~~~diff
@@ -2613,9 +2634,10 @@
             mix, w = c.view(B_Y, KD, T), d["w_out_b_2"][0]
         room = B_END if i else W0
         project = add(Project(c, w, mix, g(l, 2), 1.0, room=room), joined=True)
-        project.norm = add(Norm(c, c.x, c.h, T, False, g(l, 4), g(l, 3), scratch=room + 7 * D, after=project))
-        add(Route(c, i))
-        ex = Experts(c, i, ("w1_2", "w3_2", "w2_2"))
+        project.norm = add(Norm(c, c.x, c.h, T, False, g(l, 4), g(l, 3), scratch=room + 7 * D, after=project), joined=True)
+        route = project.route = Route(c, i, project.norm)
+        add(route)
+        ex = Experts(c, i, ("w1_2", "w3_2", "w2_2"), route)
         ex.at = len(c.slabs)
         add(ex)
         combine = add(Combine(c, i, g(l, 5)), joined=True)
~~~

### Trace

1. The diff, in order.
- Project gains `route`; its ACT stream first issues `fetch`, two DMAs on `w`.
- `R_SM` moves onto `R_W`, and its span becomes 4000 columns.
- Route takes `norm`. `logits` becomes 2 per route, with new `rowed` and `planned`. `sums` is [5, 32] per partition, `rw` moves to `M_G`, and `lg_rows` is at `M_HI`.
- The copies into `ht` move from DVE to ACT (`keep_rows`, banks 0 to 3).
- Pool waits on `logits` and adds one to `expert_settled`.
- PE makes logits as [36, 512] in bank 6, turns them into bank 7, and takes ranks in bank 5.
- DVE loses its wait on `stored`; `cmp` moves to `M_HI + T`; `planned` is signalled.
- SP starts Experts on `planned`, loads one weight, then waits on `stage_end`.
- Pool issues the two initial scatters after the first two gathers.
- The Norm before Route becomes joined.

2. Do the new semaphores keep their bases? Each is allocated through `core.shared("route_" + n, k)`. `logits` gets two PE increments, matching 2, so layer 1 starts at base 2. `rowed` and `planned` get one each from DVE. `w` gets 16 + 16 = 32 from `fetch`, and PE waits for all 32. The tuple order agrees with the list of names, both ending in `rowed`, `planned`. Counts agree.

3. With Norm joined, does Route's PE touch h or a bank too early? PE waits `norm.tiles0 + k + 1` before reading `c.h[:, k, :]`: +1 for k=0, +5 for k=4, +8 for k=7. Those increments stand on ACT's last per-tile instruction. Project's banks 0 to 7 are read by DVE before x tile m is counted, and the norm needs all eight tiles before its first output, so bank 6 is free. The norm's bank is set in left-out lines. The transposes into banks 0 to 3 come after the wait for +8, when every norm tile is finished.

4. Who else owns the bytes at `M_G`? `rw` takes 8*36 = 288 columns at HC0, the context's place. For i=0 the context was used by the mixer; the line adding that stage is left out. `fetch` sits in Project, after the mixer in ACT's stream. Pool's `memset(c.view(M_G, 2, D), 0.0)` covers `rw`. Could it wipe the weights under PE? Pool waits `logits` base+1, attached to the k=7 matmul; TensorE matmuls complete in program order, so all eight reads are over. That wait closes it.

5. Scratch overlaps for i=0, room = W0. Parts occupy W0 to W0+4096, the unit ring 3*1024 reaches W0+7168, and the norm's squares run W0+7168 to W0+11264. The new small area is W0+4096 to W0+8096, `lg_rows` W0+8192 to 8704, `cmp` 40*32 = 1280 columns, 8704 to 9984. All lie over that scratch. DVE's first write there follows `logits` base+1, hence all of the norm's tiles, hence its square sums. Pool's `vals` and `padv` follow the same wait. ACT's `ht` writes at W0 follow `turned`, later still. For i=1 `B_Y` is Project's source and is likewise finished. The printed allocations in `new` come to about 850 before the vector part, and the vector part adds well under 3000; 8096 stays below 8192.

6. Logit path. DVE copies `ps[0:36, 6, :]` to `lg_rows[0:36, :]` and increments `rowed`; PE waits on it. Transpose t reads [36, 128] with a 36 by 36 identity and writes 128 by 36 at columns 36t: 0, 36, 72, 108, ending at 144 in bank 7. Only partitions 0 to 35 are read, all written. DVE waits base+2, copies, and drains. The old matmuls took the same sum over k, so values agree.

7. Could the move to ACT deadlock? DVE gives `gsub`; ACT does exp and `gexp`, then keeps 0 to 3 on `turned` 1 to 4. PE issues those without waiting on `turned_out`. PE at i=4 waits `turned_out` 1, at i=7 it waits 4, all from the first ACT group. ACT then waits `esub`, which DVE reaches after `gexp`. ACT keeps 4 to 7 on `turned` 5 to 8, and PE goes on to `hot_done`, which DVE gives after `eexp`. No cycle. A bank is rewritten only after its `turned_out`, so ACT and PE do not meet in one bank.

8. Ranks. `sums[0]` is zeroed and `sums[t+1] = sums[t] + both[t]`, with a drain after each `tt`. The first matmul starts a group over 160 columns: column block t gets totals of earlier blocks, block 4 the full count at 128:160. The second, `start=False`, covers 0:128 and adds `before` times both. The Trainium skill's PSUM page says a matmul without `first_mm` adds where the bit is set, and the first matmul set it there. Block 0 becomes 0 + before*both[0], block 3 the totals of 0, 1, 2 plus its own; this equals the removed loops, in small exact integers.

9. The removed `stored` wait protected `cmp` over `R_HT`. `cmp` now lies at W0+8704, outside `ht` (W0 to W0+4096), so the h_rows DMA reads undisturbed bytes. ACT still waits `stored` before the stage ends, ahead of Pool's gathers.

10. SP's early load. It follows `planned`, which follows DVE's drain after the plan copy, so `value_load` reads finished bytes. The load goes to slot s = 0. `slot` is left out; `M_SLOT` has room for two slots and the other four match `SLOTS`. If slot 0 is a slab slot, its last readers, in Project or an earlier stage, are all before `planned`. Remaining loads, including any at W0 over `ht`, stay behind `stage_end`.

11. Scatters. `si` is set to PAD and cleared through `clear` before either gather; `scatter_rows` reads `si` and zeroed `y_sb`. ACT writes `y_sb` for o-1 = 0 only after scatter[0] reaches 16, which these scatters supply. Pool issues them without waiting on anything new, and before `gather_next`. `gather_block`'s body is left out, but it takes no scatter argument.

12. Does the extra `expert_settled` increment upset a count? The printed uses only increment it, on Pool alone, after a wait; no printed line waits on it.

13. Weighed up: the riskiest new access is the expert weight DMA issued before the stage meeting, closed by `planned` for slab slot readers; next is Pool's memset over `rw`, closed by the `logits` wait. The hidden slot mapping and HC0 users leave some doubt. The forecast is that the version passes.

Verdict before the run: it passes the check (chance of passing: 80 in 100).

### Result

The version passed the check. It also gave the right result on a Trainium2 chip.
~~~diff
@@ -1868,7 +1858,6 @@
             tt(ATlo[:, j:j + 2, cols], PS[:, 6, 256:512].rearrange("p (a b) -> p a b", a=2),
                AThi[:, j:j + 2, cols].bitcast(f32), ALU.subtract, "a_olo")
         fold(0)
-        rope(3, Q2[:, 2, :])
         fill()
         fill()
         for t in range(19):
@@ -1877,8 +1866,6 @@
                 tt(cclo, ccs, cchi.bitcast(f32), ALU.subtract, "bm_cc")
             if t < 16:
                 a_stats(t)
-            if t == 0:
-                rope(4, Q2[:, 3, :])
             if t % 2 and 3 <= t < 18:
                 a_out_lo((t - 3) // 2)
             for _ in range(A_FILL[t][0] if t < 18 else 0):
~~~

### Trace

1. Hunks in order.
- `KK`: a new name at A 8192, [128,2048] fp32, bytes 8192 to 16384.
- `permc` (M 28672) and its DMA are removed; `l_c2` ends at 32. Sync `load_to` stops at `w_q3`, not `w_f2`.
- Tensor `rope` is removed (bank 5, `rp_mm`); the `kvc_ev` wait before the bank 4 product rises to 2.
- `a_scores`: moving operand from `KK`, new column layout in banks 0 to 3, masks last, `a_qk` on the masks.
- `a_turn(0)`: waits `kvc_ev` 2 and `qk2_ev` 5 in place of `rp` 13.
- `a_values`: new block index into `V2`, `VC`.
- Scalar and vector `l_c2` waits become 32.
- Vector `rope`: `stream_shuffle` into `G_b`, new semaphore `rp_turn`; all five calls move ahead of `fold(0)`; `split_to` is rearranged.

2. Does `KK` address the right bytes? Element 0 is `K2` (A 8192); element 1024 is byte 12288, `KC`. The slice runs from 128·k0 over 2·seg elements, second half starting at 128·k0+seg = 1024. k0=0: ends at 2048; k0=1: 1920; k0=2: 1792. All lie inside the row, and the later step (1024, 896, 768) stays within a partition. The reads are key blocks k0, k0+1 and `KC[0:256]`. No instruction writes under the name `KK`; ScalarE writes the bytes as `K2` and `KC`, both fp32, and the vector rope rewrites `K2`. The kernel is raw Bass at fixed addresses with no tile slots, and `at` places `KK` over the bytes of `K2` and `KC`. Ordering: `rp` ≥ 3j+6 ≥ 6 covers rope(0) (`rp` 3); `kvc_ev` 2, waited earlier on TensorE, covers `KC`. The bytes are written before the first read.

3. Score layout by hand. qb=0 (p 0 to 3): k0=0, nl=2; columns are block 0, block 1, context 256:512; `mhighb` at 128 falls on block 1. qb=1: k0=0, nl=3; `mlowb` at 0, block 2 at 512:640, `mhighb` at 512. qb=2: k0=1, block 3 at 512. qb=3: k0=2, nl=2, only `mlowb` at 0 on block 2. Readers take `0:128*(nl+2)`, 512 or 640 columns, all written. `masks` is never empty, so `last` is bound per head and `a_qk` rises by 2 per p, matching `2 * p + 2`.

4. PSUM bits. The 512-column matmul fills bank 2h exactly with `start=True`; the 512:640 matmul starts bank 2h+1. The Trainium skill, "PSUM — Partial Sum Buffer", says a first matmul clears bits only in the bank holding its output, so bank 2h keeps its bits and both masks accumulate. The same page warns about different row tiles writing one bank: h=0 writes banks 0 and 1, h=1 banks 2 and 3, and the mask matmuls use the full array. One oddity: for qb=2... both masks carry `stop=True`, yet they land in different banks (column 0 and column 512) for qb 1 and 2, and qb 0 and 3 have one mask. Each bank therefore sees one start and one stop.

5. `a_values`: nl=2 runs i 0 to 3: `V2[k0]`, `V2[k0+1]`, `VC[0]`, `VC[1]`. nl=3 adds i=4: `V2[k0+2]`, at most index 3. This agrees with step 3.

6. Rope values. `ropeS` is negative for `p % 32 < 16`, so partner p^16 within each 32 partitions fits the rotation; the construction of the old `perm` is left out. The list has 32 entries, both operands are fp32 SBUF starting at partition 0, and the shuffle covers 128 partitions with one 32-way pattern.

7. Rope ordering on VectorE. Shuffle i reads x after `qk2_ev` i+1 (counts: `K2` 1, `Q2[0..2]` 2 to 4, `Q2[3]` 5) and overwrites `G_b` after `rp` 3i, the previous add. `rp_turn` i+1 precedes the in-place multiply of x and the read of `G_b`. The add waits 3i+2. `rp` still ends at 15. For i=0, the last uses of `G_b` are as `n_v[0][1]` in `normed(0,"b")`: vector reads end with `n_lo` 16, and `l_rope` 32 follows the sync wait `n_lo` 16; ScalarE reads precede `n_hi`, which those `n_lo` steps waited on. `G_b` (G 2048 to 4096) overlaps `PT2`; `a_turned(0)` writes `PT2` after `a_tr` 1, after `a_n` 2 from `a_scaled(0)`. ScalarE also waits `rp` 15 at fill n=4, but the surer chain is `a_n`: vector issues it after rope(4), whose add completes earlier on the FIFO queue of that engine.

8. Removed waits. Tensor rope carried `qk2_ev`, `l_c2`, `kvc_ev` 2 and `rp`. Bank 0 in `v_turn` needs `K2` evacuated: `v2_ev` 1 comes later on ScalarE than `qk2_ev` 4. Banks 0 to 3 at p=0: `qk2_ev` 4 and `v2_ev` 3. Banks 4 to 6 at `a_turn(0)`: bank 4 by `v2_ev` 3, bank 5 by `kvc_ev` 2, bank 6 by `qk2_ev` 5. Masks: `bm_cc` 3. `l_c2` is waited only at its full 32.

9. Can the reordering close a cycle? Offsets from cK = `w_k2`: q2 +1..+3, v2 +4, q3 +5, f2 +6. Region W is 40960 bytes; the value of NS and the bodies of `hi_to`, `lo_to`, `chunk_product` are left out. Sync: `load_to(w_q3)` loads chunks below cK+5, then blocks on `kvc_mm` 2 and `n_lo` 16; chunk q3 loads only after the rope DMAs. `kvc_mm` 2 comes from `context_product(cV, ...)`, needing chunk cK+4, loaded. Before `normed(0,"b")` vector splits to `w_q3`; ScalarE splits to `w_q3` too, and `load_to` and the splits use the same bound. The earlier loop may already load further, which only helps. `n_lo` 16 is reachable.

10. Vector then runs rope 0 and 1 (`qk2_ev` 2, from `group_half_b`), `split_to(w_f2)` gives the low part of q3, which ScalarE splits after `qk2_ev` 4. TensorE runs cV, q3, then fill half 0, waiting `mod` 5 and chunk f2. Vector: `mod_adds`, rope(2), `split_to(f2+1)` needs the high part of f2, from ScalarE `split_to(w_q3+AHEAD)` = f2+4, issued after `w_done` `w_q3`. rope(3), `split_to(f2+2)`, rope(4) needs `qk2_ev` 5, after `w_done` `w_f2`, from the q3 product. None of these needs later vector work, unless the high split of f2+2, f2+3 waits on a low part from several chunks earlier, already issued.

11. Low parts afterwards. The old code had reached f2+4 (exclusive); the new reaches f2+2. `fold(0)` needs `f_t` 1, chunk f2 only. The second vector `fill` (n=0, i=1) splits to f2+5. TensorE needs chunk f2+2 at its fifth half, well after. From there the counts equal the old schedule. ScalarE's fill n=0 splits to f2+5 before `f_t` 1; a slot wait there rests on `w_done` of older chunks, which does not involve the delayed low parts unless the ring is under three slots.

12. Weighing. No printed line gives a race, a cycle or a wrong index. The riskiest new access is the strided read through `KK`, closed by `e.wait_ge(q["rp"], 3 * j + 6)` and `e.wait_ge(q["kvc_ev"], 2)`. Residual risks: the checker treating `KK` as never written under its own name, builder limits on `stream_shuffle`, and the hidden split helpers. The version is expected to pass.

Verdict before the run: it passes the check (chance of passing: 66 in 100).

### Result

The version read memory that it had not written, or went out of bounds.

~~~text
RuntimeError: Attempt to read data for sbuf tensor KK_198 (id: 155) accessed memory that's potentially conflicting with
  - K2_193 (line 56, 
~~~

### Aim of the task
Copy the stretch of the records above that runs from the line with "the first read." through the line with "3. Score layout". Both end lines belong in the copy, and nothing else does.

### Answer area
2. Does `KK` address the right bytes? Element 0 is `K2` (A 8192); element 1024 is byte 12288, `KC`. The slice runs from 128·k0 over 2·seg elements, second half starting at 128·k0+seg = 1024. k0=0: ends at 2048; k0=1: 1920; k0=2: 1792. All lie inside the row, and the later step (1024, 896, 768) stays within a partition. The reads are key blocks k0, k0+1 and `KC[0:256]`. No instruction writes under the name `KK`; ScalarE writes the bytes as `K2` and `KC`, both fp32, and the vector rope rewrites `K2`. The kernel is raw Bass at fixed addresses with no tile slots, and `at` places `KK` over the bytes of `K2` and `KC`. Ordering: `rp` ≥ 3j+6 ≥ 6 covers rope(0) (`rp` 3); `kvc_ev` 2, waited earlier on TensorE, covers `KC`. The bytes are written before the first read.

3. Score layout by hand. qb=0 (p 0 to 3): k0=0, nl=2; columns are block 0, block 1, context 256:512; `mhighb` at 128 falls on block 1. qb=1: k0=0, nl=3; `mlowb` at 0, block 2 at 512:640, `mhighb` at 512. qb=2: k0=1, block 3 at 512. qb=3: k0=2, nl=2, only `mlowb` at 0 on block 2. Readers take `0:128*(nl+2)`, 512 or 640 columns, all written. `masks` is never empty, so `last` is bound per head and `a_qk` rises by 2 per p, matching `2 * p + 2`.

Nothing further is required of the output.